Exercise aim: Set down exactly the lines in the records below that run from the line with "columns are copied." to the line with "12. Output columns.", inclusive, and nothing more.

[[ Records, beginning ]]

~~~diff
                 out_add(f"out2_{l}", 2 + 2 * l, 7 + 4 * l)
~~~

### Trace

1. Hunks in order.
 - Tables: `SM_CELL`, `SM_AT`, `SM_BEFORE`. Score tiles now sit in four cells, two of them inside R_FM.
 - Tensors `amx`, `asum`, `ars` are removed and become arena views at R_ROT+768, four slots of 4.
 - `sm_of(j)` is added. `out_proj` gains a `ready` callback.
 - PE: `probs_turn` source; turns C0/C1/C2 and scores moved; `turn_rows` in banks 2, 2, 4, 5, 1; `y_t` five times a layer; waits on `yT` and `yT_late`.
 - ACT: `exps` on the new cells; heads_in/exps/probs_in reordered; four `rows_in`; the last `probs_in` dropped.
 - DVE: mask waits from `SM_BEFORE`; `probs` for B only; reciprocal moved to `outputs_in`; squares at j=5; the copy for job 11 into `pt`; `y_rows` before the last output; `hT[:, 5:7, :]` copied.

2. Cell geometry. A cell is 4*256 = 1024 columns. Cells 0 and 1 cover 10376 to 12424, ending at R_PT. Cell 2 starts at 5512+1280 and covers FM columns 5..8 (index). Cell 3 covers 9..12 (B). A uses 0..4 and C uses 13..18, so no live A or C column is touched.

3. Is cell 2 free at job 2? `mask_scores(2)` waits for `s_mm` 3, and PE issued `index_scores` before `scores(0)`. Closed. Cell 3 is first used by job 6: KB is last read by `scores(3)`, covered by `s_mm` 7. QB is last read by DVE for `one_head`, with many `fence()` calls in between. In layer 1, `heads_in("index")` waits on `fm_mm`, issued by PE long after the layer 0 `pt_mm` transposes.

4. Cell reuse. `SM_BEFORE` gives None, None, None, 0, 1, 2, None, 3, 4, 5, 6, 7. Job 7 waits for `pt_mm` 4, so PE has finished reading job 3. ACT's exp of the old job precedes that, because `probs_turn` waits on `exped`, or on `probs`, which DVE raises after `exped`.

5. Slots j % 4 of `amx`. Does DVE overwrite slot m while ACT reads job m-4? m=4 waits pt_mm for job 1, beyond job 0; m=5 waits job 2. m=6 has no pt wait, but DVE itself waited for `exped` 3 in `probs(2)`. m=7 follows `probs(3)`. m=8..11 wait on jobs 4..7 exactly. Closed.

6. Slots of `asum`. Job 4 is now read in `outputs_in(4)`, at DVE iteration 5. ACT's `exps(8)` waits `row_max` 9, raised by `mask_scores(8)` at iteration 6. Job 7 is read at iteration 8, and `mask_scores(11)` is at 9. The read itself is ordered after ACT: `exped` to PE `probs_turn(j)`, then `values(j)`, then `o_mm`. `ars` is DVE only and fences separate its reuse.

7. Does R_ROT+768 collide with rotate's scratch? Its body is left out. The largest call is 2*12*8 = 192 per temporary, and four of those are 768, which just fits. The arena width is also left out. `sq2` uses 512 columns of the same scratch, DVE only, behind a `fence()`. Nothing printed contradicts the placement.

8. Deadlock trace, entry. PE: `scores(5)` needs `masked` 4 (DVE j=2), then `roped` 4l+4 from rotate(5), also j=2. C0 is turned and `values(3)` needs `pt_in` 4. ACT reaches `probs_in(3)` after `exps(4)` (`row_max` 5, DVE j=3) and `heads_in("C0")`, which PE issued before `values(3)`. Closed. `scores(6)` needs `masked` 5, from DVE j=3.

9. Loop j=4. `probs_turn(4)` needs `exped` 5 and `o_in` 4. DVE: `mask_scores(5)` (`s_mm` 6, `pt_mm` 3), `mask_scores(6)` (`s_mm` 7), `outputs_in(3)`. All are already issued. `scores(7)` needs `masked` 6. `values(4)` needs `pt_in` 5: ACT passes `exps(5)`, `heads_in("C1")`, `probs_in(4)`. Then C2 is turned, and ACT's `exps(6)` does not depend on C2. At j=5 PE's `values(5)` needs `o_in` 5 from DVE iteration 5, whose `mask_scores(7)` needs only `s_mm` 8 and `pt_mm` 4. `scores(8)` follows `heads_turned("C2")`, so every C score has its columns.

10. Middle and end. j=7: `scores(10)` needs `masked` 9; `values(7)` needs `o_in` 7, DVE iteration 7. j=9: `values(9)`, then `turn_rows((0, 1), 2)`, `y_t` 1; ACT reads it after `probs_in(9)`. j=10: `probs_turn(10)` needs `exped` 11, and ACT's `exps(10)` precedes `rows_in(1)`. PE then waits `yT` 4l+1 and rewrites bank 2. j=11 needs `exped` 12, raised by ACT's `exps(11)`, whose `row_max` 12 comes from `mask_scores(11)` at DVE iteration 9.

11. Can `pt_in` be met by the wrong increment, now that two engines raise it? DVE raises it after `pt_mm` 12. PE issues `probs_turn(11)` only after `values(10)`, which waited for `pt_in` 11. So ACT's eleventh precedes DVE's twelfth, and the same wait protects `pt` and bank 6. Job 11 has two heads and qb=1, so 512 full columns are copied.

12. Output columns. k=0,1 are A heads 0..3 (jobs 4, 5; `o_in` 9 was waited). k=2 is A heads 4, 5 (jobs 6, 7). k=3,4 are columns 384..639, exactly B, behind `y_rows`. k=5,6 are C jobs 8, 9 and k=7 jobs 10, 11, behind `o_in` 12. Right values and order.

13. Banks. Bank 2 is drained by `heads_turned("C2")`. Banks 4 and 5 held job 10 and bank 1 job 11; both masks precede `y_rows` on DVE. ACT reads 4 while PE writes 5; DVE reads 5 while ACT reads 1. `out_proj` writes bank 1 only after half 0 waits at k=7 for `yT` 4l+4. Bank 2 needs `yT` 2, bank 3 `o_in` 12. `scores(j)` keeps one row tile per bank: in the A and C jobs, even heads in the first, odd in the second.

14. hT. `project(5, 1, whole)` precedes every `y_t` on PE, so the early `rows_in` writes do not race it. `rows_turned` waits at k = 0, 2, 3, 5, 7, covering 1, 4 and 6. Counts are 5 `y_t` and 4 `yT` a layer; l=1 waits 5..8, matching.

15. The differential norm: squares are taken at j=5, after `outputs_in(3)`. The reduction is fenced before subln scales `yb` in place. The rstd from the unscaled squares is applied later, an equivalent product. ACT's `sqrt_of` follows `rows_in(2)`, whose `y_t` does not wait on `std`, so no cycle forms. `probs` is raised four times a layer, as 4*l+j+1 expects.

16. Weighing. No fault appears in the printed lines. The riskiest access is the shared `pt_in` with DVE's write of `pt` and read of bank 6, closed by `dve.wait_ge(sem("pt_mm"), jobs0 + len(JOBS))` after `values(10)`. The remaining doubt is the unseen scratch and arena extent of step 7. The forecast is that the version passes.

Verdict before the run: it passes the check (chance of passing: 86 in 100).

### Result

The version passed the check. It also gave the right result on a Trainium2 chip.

[[ Records, end ]]

Task solution:
11. Can `pt_in` be met by the wrong increment, now that two engines raise it? DVE raises it after `pt_mm` 12. PE issues `probs_turn(11)` only after `values(10)`, which waited for `pt_in` 11. So ACT's eleventh precedes DVE's twelfth, and the same wait protects `pt` and bank 6. Job 11 has two heads and qb=1, so 512 full columns are copied.

12. Output columns. k=0,1 are A heads 0..3 (jobs 4, 5; `o_in` 9 was waited). k=2 is A heads 4, 5 (jobs 6, 7). k=3,4 are columns 384..639, exactly B, behind `y_rows`. k=5,6 are C jobs 8, 9 and k=7 jobs 10, 11, behind `o_in` 12. Right values and order.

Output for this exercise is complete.